[Recorded data]
========
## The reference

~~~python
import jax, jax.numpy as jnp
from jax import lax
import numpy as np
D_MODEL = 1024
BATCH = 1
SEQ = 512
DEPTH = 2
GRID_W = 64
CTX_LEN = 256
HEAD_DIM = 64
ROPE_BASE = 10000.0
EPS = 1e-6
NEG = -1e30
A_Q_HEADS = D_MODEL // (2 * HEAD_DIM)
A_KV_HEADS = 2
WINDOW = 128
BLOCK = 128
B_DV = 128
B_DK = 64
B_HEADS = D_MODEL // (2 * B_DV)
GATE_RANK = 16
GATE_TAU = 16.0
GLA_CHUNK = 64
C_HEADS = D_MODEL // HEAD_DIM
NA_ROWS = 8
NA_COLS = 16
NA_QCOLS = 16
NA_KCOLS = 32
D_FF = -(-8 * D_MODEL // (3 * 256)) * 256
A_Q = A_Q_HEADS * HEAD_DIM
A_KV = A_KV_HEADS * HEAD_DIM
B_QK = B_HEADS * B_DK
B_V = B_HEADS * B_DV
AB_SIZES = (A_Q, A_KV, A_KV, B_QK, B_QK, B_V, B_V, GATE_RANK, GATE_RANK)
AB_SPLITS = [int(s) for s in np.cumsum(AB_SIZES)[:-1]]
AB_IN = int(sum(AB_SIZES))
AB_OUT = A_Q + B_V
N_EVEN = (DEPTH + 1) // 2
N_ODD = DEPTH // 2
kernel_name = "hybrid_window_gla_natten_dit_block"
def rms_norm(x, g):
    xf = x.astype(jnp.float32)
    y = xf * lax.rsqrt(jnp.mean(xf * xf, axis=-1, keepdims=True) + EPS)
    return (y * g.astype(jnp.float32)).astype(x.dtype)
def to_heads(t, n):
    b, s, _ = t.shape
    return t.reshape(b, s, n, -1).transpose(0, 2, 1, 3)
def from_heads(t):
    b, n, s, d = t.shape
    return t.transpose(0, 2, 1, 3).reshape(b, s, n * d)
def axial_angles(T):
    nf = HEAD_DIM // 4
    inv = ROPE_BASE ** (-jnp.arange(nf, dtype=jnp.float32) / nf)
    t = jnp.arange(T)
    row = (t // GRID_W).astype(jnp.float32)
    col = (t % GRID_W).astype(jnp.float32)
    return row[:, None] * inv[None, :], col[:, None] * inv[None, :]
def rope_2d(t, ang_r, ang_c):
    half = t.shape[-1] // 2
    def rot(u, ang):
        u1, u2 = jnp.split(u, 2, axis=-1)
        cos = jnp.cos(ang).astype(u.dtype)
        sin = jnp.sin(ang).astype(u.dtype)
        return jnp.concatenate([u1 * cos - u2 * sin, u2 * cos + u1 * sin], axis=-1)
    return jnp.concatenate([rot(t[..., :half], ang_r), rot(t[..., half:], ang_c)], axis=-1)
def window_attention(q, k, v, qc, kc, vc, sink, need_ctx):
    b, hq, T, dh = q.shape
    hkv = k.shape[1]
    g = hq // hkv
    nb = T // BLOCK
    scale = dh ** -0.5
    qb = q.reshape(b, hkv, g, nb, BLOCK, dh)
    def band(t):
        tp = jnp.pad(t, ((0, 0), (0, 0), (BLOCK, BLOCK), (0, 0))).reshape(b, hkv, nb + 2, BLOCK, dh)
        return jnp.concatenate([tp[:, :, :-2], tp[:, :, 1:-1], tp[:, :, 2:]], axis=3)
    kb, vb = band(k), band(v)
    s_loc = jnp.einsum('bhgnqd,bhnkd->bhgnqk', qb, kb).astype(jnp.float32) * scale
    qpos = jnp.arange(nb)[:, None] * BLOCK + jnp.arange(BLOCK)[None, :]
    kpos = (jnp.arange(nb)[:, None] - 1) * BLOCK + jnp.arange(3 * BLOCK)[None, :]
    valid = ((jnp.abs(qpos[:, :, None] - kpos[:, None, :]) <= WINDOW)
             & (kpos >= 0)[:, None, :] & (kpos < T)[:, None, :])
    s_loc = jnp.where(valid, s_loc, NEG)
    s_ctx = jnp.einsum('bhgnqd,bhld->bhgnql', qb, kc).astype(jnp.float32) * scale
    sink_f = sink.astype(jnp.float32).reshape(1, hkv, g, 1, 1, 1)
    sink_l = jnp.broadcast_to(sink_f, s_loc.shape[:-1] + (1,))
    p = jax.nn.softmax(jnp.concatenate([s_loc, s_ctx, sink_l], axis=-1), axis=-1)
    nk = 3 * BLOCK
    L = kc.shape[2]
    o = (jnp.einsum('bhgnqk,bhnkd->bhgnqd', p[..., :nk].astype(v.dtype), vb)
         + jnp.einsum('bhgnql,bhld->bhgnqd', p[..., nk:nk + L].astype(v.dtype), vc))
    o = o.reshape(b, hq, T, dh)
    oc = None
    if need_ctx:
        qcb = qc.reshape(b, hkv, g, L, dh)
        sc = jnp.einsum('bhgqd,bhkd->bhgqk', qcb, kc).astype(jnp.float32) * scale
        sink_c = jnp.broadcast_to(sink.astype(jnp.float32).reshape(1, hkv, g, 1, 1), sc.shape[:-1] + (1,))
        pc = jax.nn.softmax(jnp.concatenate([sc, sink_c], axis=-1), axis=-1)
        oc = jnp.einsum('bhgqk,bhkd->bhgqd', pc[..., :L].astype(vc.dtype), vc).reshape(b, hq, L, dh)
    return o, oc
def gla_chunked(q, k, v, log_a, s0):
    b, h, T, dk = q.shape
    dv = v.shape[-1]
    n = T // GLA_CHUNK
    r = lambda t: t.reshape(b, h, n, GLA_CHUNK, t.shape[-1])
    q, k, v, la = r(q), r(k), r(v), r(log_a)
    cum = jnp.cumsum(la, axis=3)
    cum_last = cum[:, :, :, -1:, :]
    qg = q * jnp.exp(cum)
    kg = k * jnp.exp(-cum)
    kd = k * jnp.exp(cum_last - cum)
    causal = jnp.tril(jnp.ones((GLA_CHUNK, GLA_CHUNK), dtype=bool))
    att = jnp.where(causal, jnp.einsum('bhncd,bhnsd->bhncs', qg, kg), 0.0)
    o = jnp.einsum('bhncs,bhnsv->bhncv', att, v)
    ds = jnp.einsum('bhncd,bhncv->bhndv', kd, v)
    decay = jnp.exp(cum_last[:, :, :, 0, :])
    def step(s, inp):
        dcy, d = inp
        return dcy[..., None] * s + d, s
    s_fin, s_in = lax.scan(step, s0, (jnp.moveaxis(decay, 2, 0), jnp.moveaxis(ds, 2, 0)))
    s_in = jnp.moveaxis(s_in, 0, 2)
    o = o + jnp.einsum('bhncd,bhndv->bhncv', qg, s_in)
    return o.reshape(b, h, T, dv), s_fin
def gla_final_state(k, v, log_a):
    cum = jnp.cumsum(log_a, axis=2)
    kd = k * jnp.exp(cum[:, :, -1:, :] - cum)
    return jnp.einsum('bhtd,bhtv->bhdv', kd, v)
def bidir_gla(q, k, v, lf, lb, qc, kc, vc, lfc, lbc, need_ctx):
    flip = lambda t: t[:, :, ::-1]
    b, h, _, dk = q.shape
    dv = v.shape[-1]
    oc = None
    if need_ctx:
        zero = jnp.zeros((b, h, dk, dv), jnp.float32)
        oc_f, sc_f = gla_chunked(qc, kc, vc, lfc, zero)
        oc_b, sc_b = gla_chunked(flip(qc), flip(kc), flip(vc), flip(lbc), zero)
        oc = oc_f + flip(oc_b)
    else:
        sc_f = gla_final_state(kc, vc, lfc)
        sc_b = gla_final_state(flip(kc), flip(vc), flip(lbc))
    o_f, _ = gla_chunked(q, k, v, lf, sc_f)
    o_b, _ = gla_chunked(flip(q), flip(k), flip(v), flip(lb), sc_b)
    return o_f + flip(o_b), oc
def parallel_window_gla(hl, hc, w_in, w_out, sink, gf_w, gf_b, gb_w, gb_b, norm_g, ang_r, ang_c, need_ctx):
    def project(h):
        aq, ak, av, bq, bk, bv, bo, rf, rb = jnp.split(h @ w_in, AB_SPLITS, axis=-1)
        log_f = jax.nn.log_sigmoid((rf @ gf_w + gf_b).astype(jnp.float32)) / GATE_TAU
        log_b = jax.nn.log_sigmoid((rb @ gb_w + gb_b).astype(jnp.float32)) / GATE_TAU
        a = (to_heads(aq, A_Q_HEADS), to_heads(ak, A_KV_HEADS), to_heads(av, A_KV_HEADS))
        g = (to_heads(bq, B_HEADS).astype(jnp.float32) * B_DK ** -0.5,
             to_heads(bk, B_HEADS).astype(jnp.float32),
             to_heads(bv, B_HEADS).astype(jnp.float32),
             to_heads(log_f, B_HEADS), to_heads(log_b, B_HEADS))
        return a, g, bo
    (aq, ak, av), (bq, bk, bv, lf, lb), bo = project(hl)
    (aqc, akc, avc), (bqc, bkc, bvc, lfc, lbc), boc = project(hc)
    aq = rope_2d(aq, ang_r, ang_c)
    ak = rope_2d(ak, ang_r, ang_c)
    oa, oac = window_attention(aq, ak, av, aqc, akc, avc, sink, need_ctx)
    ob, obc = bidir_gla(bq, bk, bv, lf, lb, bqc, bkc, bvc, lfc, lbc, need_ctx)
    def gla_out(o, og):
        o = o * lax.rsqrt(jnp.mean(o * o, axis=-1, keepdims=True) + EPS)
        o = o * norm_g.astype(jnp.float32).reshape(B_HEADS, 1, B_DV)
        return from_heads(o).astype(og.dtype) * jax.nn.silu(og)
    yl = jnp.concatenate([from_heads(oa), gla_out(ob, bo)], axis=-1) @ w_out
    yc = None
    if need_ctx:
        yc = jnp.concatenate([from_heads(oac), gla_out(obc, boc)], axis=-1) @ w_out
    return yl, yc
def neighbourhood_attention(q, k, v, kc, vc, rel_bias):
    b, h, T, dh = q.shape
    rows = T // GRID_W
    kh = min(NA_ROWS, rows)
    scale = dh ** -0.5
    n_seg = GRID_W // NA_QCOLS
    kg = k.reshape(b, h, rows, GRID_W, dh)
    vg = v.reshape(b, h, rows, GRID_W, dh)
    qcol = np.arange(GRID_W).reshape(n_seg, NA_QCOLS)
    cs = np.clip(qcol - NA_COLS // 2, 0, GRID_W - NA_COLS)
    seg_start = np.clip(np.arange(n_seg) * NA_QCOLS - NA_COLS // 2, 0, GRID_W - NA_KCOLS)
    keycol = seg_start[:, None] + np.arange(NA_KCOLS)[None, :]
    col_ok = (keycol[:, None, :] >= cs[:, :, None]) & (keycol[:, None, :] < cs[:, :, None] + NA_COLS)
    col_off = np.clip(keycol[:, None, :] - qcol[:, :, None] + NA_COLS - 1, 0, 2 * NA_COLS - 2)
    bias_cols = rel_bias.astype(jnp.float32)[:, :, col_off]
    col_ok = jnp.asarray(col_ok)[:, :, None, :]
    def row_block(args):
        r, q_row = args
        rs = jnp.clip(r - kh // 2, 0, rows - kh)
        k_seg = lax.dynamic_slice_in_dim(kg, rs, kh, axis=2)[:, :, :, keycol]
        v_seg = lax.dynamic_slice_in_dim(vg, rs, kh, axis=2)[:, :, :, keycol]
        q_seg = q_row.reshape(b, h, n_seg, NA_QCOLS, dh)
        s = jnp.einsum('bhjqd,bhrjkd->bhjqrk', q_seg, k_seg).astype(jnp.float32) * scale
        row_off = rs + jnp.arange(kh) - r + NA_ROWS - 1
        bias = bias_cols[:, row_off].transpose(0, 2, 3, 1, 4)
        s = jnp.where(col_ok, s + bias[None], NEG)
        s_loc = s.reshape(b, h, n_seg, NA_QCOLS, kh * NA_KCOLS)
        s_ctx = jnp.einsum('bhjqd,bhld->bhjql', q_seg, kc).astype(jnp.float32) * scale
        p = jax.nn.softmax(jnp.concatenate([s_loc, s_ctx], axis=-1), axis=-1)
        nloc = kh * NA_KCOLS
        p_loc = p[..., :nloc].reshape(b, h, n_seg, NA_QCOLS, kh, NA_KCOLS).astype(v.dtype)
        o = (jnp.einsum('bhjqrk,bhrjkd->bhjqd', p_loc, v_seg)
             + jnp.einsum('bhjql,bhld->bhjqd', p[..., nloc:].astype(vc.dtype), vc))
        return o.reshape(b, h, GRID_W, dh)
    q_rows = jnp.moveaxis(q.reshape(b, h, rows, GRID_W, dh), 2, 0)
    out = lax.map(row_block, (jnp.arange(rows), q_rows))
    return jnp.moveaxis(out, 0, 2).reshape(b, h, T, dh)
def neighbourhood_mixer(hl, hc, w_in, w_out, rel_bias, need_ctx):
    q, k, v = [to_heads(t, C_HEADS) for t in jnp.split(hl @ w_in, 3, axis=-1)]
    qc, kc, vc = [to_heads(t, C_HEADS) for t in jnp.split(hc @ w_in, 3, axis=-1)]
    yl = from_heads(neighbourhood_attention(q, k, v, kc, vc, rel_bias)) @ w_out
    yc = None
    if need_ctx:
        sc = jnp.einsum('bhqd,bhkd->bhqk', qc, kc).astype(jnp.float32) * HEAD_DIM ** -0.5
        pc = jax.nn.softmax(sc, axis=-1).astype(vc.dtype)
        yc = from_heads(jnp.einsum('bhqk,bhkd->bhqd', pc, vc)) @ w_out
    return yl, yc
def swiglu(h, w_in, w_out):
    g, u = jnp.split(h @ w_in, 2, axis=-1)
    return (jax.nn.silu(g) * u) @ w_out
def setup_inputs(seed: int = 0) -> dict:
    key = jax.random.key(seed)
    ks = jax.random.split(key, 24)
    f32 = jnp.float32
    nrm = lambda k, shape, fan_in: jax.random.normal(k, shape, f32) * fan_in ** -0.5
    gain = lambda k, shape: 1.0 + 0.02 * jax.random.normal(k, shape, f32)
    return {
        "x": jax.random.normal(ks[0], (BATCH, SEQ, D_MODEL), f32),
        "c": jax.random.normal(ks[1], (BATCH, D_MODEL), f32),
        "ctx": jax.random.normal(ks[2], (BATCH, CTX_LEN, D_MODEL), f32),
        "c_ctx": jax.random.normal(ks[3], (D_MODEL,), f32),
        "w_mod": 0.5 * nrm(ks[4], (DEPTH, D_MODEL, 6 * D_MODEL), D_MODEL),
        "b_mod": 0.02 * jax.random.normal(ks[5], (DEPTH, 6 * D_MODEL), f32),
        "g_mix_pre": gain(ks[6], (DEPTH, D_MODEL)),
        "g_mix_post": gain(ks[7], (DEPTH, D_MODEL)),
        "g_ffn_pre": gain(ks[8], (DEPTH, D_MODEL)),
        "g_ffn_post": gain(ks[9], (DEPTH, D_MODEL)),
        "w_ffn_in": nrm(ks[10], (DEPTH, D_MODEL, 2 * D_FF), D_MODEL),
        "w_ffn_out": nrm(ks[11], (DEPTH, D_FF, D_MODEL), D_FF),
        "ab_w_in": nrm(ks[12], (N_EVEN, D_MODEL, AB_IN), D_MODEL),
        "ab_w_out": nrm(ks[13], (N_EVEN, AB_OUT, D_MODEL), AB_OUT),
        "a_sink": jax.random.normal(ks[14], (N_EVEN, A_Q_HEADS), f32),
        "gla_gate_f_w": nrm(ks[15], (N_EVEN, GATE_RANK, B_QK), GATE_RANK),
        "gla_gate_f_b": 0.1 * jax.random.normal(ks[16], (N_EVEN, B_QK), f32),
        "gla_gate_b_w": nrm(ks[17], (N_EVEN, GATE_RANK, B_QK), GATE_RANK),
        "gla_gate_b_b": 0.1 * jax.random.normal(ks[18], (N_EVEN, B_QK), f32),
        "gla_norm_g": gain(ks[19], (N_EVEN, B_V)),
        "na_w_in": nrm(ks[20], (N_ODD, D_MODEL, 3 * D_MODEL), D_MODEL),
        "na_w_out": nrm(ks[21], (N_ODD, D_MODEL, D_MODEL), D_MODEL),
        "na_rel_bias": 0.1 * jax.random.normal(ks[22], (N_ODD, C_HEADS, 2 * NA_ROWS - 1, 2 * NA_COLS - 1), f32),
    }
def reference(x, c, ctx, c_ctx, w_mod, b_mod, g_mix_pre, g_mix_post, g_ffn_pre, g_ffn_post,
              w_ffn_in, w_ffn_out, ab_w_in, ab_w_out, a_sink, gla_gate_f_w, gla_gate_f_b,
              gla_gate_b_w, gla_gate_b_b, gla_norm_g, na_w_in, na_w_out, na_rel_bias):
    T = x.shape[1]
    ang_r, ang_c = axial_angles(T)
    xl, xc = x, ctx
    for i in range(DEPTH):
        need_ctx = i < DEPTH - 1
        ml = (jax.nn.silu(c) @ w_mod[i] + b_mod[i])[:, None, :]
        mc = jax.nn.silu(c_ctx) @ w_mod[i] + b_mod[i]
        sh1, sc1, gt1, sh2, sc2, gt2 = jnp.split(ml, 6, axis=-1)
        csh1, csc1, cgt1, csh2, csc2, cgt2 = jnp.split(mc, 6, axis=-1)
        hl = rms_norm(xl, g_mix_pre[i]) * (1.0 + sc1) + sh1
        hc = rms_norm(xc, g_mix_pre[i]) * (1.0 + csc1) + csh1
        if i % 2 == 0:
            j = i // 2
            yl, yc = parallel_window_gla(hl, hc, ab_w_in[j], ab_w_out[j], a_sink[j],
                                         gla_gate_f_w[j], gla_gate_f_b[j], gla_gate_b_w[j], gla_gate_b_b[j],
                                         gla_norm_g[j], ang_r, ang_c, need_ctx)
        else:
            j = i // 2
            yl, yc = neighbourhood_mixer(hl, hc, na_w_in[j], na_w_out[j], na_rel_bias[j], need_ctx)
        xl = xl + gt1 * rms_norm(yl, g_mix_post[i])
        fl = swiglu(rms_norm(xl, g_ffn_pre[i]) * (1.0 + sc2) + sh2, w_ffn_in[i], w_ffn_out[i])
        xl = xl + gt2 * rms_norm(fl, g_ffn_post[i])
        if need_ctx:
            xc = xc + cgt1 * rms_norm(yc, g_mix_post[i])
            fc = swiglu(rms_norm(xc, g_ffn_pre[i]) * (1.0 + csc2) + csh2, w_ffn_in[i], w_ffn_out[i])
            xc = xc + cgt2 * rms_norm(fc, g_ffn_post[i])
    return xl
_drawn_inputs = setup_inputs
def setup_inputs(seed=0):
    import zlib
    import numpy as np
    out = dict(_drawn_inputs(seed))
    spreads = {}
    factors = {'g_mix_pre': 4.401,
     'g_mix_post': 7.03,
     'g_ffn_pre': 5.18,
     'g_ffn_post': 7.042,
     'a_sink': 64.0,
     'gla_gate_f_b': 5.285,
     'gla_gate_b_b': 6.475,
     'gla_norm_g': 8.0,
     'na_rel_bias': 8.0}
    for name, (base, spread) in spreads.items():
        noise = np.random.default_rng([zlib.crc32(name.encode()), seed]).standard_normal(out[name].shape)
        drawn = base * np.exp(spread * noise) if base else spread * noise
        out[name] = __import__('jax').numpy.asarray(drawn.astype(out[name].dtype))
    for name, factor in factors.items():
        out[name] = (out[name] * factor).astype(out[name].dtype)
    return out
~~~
========
#### [EXERCISE OBJECTIVE]
Using the records above, output exactly the lines from the first through the line that contains "col = (t % GRID_W).astype(jnp.float32)", with both of those included.

#### [REPLY TO THE EXERCISE]
## The reference

~~~python
import jax, jax.numpy as jnp
from jax import lax
import numpy as np
D_MODEL = 1024
BATCH = 1
SEQ = 512
DEPTH = 2
GRID_W = 64
CTX_LEN = 256
HEAD_DIM = 64
ROPE_BASE = 10000.0
EPS = 1e-6
NEG = -1e30
A_Q_HEADS = D_MODEL // (2 * HEAD_DIM)
A_KV_HEADS = 2
WINDOW = 128
BLOCK = 128
B_DV = 128
B_DK = 64
B_HEADS = D_MODEL // (2 * B_DV)
GATE_RANK = 16
GATE_TAU = 16.0
GLA_CHUNK = 64
C_HEADS = D_MODEL // HEAD_DIM
NA_ROWS = 8
NA_COLS = 16
NA_QCOLS = 16
NA_KCOLS = 32
D_FF = -(-8 * D_MODEL // (3 * 256)) * 256
A_Q = A_Q_HEADS * HEAD_DIM
A_KV = A_KV_HEADS * HEAD_DIM
B_QK = B_HEADS * B_DK
B_V = B_HEADS * B_DV
AB_SIZES = (A_Q, A_KV, A_KV, B_QK, B_QK, B_V, B_V, GATE_RANK, GATE_RANK)
AB_SPLITS = [int(s) for s in np.cumsum(AB_SIZES)[:-1]]
AB_IN = int(sum(AB_SIZES))
AB_OUT = A_Q + B_V
N_EVEN = (DEPTH + 1) // 2
N_ODD = DEPTH // 2
kernel_name = "hybrid_window_gla_natten_dit_block"
def rms_norm(x, g):
    xf = x.astype(jnp.float32)
    y = xf * lax.rsqrt(jnp.mean(xf * xf, axis=-1, keepdims=True) + EPS)
    return (y * g.astype(jnp.float32)).astype(x.dtype)
def to_heads(t, n):
    b, s, _ = t.shape
    return t.reshape(b, s, n, -1).transpose(0, 2, 1, 3)
def from_heads(t):
    b, n, s, d = t.shape
    return t.transpose(0, 2, 1, 3).reshape(b, s, n * d)
def axial_angles(T):
    nf = HEAD_DIM // 4
    inv = ROPE_BASE ** (-jnp.arange(nf, dtype=jnp.float32) / nf)
    t = jnp.arange(T)
    row = (t // GRID_W).astype(jnp.float32)
    col = (t % GRID_W).astype(jnp.float32)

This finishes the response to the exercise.